Extracted records
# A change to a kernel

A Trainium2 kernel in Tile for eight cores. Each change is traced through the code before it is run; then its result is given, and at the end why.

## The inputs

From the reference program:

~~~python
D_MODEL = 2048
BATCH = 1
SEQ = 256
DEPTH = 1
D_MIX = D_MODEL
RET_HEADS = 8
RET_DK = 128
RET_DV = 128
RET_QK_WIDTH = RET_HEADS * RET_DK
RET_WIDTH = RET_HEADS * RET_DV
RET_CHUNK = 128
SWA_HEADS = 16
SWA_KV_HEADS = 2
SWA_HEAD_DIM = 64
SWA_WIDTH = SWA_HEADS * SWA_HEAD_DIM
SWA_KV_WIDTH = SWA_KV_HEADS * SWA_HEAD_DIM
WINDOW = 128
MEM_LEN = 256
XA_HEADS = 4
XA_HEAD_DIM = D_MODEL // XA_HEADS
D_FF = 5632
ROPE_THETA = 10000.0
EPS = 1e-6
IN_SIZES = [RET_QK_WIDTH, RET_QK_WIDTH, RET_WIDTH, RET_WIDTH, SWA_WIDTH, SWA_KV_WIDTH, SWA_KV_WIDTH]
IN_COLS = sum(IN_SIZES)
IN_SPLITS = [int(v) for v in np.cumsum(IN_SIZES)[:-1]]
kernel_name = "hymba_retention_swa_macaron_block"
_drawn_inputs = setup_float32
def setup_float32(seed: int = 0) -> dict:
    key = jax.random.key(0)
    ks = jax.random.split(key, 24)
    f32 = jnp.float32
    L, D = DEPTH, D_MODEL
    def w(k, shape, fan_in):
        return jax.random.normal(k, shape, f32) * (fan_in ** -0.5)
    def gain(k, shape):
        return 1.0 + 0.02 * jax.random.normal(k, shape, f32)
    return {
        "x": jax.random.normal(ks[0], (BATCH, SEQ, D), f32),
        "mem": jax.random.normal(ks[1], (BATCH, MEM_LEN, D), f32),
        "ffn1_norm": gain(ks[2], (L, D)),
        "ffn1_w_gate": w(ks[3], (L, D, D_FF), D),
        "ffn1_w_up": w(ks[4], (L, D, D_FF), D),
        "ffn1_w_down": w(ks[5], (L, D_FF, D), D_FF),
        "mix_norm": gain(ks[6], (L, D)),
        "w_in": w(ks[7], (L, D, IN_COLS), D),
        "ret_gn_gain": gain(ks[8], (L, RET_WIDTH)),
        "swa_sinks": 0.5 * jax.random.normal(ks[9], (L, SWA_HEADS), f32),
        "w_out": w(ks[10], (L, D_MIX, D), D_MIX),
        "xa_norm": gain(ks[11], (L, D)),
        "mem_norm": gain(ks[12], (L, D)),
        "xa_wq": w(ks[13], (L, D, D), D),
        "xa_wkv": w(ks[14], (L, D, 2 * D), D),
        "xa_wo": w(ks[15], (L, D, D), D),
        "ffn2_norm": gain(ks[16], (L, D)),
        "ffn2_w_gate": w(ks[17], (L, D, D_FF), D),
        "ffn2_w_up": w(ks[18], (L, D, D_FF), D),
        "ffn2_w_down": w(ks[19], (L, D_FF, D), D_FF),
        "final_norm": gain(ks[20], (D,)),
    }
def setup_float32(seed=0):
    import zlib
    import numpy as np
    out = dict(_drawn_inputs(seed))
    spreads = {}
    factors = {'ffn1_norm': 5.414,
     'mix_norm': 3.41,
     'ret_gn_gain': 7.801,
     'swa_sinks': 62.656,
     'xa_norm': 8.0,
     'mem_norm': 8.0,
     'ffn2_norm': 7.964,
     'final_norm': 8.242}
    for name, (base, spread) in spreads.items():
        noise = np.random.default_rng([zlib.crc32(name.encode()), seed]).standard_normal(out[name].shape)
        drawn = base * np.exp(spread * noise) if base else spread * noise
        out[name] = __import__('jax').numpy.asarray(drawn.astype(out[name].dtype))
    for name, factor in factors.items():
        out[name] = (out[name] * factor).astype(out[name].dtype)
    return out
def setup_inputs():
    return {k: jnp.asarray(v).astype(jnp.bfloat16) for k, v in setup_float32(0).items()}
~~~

---

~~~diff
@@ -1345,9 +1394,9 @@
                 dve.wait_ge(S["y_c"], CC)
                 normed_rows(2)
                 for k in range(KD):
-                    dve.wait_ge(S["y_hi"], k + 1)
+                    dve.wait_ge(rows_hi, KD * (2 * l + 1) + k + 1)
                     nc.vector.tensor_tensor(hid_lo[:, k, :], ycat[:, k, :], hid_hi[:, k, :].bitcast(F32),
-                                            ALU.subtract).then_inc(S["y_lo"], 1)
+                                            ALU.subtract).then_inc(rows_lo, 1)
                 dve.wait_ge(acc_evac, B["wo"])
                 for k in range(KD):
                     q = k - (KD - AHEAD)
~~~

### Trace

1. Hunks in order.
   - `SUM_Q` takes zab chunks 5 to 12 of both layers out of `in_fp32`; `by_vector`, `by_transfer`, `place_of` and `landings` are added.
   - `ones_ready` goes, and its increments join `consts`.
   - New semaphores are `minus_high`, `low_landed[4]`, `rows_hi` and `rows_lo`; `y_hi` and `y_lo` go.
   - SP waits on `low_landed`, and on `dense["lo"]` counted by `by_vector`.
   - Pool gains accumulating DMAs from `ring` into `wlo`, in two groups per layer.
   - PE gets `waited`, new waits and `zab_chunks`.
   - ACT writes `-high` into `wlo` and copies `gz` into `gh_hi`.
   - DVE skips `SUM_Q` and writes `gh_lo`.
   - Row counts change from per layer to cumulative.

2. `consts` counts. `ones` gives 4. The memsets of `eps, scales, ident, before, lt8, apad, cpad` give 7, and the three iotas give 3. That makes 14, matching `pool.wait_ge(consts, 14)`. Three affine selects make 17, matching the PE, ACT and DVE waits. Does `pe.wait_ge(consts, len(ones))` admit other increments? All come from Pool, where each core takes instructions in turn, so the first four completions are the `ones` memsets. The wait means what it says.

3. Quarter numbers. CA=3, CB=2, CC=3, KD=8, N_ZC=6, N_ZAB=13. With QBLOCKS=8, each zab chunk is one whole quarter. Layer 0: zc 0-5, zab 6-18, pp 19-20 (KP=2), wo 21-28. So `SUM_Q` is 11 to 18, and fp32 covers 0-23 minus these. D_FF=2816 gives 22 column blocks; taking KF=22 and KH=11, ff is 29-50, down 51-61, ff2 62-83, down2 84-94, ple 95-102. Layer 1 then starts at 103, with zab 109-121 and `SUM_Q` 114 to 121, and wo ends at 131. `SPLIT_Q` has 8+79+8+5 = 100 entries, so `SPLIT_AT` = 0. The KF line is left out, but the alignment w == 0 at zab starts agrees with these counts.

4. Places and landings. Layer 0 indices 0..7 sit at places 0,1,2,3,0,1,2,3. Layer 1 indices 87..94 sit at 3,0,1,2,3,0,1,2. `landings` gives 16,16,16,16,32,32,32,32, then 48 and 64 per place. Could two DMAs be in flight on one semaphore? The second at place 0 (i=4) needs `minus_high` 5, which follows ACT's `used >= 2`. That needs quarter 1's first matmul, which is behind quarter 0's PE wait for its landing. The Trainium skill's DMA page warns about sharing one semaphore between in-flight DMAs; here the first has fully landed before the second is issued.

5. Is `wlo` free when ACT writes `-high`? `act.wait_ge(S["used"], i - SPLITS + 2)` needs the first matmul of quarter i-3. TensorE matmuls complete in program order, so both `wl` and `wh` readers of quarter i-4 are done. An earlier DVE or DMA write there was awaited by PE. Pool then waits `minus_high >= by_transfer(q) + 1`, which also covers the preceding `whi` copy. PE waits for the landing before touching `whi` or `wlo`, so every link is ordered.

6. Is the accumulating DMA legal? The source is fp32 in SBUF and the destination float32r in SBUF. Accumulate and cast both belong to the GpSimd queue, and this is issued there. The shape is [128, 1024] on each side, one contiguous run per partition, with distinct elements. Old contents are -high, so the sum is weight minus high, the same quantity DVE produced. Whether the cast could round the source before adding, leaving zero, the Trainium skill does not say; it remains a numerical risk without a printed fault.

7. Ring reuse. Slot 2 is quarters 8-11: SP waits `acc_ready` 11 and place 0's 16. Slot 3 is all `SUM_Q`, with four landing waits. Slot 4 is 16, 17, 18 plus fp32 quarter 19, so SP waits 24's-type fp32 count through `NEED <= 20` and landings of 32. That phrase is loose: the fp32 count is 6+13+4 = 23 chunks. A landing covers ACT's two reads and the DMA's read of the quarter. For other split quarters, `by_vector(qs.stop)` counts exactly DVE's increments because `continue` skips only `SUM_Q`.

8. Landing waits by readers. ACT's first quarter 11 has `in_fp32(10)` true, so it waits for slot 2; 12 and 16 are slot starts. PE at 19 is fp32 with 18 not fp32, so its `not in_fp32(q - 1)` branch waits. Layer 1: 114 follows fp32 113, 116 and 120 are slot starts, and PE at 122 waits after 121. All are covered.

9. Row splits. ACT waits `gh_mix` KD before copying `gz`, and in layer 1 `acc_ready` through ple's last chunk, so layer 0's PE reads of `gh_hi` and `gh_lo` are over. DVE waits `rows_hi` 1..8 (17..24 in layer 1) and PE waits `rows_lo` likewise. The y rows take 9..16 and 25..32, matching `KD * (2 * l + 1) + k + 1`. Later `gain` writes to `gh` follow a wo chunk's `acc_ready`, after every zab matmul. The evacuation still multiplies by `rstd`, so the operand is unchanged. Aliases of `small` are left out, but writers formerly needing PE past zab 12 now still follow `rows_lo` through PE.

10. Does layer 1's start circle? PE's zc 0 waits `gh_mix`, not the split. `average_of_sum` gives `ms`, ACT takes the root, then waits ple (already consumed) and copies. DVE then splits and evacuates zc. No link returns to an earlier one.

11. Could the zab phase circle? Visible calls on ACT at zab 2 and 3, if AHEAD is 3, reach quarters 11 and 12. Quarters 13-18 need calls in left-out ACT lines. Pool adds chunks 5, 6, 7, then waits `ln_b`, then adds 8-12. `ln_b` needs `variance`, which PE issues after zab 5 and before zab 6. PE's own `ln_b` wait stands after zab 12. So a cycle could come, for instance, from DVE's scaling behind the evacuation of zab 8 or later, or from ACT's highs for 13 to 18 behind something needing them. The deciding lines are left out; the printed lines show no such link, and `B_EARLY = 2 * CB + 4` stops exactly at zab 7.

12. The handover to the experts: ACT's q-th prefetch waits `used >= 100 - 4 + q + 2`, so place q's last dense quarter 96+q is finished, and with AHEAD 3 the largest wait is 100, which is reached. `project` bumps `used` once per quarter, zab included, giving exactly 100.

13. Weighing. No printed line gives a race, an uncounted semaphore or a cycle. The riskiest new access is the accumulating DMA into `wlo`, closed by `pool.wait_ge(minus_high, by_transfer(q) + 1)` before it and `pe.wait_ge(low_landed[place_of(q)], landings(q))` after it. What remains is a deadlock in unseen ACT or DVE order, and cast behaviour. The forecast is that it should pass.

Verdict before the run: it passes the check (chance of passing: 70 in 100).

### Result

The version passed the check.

...

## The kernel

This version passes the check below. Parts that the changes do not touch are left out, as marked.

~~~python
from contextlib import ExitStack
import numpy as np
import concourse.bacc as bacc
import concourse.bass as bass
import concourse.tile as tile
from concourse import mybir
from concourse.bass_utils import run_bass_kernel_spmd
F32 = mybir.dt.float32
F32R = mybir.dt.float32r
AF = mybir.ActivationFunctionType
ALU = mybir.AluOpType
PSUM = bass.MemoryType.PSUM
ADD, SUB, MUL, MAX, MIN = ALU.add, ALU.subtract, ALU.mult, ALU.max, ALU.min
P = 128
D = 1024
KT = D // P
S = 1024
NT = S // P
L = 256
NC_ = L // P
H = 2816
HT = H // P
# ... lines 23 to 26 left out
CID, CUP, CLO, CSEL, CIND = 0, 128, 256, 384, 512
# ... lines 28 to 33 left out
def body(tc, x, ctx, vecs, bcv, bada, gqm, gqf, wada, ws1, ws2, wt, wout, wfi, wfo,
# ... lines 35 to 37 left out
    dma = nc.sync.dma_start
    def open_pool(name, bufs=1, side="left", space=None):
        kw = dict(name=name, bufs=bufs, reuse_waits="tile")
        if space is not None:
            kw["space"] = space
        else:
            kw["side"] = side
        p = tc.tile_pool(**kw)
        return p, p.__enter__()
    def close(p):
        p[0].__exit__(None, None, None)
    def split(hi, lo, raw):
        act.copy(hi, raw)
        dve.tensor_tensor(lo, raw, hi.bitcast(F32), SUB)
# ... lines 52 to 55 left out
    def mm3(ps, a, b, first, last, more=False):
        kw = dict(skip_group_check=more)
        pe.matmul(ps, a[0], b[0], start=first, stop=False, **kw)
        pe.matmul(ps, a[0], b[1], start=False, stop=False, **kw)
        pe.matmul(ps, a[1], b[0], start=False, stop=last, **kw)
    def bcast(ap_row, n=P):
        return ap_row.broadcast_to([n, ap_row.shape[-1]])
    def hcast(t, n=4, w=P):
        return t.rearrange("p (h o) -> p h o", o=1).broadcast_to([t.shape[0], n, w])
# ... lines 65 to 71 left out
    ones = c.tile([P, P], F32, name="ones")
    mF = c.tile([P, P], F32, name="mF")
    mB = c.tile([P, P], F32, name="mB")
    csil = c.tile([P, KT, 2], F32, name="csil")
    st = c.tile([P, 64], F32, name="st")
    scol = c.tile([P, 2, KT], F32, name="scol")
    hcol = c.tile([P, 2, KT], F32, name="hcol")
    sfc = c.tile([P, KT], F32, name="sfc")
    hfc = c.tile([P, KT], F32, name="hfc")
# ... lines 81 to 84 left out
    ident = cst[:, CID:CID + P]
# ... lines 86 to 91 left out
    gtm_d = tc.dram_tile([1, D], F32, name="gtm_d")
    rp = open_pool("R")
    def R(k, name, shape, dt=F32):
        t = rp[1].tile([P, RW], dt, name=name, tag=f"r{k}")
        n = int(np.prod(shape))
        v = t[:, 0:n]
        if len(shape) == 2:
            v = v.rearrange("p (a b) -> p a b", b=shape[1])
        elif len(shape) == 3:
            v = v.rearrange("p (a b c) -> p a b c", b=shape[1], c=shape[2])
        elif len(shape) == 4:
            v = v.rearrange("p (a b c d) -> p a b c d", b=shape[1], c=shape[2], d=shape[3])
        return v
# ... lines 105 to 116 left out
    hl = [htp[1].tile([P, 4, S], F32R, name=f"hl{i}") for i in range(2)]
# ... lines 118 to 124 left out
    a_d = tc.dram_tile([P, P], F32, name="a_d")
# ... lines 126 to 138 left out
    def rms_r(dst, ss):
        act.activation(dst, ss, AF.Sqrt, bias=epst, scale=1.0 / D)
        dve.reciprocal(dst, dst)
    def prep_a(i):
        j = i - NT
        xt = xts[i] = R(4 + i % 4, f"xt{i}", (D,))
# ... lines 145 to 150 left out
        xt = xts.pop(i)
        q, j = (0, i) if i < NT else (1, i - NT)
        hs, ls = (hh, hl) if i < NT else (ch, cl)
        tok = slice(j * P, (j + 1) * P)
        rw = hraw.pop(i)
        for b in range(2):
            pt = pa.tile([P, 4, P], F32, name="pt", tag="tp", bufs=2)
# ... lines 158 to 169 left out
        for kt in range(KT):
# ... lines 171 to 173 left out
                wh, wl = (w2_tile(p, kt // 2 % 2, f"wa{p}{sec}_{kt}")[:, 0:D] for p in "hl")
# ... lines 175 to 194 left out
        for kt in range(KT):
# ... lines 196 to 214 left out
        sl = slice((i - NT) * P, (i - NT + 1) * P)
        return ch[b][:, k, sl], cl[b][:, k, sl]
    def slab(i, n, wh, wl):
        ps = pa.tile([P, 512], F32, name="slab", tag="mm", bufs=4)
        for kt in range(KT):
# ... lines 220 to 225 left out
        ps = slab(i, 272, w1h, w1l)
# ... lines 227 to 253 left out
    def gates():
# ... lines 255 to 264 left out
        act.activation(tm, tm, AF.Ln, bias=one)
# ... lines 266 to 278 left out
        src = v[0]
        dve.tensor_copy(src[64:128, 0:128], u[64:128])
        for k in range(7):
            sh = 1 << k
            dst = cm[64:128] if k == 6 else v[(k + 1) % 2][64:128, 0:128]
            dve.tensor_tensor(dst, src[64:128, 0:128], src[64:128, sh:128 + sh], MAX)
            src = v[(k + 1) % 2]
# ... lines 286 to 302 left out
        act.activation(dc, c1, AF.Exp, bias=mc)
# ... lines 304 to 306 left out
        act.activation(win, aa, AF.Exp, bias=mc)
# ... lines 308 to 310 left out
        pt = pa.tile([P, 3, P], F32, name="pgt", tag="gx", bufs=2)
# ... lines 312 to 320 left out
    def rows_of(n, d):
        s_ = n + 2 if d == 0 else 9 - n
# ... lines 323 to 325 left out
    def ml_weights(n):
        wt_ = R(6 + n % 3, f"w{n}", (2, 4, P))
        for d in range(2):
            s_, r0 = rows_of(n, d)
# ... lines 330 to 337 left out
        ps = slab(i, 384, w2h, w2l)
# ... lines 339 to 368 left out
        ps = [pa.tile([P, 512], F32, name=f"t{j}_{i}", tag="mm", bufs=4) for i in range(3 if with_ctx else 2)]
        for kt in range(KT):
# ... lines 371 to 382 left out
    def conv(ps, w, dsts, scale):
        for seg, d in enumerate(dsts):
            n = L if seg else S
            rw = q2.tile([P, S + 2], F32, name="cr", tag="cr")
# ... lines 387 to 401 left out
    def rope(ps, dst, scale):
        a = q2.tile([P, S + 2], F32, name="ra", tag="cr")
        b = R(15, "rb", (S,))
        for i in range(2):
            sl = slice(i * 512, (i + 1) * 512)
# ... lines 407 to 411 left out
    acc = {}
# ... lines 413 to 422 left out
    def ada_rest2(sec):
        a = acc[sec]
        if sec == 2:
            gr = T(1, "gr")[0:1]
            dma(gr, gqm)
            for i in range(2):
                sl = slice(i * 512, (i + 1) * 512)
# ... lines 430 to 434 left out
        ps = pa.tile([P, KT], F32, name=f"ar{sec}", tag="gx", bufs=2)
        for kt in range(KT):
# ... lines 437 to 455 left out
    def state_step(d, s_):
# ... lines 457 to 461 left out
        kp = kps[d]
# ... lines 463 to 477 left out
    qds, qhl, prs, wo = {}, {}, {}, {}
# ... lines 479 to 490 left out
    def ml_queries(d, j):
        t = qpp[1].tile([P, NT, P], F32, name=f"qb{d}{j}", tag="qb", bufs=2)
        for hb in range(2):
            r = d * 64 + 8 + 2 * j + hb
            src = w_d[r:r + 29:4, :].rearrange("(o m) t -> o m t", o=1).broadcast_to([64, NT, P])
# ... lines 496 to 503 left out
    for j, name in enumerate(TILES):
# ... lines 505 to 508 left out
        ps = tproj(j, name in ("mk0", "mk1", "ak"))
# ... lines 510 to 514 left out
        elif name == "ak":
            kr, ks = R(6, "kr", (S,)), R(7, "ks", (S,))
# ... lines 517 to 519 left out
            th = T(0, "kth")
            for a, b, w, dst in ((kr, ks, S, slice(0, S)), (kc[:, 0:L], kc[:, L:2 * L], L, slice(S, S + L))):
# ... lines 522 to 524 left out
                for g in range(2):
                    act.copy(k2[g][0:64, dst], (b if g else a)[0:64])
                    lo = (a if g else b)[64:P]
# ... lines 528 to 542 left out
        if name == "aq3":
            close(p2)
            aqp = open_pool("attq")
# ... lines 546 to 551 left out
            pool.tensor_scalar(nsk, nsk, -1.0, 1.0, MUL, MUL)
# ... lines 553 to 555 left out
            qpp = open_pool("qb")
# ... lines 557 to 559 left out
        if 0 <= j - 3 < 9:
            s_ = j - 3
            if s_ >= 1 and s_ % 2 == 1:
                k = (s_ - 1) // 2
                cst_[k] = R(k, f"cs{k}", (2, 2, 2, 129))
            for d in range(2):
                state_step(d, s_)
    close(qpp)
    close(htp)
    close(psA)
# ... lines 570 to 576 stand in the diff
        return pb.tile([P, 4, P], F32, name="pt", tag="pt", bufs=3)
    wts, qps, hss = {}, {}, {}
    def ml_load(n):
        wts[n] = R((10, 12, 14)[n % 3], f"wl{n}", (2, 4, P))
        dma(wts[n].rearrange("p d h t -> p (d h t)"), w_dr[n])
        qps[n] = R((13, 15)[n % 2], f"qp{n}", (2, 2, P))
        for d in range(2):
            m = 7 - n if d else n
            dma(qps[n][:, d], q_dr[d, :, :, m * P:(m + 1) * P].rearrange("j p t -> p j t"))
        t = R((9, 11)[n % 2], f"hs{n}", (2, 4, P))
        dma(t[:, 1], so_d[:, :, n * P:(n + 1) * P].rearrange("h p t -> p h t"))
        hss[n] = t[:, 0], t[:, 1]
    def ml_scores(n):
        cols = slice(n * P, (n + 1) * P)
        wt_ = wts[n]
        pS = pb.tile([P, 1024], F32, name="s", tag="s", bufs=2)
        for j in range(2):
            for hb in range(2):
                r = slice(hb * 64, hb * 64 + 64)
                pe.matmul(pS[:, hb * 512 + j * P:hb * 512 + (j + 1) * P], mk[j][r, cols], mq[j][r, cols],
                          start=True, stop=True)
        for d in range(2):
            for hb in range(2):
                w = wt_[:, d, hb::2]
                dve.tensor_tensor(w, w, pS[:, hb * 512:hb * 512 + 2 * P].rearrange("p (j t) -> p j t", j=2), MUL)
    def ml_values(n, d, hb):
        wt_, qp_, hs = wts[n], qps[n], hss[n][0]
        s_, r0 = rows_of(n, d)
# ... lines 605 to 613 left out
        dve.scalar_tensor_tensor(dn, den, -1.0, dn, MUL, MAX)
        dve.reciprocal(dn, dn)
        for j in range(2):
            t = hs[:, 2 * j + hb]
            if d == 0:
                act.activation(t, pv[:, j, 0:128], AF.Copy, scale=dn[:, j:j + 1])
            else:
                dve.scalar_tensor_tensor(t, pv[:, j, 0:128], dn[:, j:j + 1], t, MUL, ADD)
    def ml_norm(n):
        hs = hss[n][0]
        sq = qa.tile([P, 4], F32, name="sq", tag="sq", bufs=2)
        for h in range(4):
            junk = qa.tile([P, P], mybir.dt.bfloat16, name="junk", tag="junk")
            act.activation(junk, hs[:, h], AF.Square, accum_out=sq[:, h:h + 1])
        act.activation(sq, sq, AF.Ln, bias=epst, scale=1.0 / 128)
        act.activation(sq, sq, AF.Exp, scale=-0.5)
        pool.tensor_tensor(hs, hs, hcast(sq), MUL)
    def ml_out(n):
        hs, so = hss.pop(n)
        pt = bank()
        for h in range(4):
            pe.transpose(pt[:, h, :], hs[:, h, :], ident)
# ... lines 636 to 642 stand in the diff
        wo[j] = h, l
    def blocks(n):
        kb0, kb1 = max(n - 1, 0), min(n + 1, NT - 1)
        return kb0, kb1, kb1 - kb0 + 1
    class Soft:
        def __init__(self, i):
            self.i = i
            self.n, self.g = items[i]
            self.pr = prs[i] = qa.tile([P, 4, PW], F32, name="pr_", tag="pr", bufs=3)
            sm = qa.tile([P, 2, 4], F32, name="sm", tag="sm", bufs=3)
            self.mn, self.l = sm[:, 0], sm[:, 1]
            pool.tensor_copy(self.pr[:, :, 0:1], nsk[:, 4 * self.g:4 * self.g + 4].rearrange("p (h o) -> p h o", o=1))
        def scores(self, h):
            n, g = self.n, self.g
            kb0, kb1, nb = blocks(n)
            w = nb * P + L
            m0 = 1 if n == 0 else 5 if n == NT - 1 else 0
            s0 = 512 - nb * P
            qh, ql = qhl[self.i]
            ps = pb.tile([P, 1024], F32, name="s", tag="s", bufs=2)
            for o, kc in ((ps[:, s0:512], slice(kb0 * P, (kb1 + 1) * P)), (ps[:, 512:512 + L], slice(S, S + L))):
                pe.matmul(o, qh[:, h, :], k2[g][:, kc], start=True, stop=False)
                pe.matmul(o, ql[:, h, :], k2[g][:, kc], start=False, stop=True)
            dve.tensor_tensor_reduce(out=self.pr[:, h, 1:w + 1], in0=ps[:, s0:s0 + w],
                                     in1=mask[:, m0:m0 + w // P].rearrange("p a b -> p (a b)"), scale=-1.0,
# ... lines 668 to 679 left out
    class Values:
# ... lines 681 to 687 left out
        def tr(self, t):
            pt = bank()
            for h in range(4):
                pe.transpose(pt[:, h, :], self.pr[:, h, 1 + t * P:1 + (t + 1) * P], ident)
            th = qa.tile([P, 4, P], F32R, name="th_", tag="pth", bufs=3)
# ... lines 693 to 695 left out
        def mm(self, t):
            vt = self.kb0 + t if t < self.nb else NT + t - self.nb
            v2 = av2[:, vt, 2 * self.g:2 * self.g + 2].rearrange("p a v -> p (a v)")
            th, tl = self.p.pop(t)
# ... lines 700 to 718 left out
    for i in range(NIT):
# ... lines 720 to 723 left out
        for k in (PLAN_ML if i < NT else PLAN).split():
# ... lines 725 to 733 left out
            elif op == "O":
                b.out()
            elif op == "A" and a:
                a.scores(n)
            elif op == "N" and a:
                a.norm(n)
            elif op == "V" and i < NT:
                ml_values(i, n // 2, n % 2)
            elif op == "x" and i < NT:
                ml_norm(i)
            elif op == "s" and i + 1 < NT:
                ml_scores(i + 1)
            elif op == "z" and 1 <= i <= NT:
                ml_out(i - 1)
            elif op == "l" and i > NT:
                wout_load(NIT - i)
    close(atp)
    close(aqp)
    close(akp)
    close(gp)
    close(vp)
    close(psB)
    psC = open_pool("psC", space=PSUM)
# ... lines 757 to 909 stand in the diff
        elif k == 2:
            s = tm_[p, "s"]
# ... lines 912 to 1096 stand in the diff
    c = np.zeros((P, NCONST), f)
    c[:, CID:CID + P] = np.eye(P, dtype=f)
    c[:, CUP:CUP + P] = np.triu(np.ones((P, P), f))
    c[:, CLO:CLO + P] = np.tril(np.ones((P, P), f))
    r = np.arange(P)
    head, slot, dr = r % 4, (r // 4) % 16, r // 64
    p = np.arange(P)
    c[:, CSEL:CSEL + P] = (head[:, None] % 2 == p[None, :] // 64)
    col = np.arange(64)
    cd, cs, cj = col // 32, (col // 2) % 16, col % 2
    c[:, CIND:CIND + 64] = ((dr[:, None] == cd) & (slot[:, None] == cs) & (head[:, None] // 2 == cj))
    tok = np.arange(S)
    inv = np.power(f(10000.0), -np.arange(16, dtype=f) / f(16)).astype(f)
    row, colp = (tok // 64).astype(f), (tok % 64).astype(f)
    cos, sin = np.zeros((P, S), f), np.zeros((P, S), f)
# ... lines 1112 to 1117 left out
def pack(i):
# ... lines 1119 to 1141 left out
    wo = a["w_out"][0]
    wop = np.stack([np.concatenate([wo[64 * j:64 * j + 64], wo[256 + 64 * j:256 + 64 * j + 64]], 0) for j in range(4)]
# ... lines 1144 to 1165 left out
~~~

**WORK INSTRUCTION**
Above are the records; from them, give again exactly the lines from the one containing "Verdict before the" through the one containing "The version passed the check.", both included.

**SOLVED EXERCISE**
Verdict before the run: it passes the check (chance of passing: 70 in 100).

### Result

The version passed the check.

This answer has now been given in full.